*Available data*

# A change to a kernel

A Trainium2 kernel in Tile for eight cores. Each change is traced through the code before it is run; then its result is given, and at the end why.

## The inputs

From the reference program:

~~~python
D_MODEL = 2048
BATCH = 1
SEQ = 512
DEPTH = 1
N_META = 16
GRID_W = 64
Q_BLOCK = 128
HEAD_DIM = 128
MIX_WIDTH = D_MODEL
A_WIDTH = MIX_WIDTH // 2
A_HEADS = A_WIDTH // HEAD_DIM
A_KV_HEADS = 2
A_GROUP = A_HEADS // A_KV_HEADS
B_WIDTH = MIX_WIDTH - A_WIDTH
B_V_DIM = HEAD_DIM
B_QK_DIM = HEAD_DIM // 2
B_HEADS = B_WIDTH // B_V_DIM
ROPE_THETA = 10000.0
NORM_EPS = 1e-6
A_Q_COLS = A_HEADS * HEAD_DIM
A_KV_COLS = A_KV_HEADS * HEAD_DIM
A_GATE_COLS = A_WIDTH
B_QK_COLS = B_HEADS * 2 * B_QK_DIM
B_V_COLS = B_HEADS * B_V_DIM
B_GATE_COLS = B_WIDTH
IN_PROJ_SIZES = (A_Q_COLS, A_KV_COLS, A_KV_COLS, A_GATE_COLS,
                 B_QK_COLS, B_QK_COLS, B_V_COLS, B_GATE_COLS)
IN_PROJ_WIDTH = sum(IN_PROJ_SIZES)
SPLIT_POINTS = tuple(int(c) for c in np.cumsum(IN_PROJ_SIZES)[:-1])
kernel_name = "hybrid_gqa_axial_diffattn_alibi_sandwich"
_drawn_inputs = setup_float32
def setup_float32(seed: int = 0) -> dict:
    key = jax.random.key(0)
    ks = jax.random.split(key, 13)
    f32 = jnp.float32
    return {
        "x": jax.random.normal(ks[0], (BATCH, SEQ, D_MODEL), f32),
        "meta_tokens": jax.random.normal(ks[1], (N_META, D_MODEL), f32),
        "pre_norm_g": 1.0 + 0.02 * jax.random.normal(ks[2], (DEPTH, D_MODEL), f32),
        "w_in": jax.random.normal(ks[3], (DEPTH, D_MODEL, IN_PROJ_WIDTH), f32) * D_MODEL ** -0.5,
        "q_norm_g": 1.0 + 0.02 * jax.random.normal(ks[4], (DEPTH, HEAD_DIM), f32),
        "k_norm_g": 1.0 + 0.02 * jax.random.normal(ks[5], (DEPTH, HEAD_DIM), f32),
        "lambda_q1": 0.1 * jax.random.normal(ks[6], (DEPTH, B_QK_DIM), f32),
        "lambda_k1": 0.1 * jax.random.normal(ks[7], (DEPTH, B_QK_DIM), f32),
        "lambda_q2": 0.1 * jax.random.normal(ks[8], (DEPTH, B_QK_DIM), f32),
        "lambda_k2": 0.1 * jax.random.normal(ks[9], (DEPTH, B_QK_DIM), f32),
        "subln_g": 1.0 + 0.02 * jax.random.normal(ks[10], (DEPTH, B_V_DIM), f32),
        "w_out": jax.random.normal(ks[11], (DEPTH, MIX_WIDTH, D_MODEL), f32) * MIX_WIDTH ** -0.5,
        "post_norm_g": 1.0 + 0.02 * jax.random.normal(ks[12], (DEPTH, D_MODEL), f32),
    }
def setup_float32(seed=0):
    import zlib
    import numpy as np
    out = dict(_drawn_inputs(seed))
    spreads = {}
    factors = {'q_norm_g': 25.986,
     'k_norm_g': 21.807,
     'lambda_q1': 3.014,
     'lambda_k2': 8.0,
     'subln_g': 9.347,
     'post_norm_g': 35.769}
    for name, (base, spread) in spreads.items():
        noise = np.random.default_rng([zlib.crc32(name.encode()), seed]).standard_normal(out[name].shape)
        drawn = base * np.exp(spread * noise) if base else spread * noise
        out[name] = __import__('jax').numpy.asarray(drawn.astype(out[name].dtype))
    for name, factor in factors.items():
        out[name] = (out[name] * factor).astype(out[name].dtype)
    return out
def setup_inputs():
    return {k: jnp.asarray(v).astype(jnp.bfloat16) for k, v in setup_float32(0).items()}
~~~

*What the task requires*
Each line above from the one with "A_Q_COLS = A_HEADS * HEAD_DIM" up to and including the one with "def setup_float32(seed: int" must be set down exactly, and no line outside that span may appear.

*Response box*
A_Q_COLS = A_HEADS * HEAD_DIM
A_KV_COLS = A_KV_HEADS * HEAD_DIM
A_GATE_COLS = A_WIDTH
B_QK_COLS = B_HEADS * 2 * B_QK_DIM
B_V_COLS = B_HEADS * B_V_DIM
B_GATE_COLS = B_WIDTH
IN_PROJ_SIZES = (A_Q_COLS, A_KV_COLS, A_KV_COLS, A_GATE_COLS,
                 B_QK_COLS, B_QK_COLS, B_V_COLS, B_GATE_COLS)
IN_PROJ_WIDTH = sum(IN_PROJ_SIZES)
SPLIT_POINTS = tuple(int(c) for c in np.cumsum(IN_PROJ_SIZES)[:-1])
kernel_name = "hybrid_gqa_axial_diffattn_alibi_sandwich"
_drawn_inputs = setup_float32
def setup_float32(seed: int = 0) -> dict:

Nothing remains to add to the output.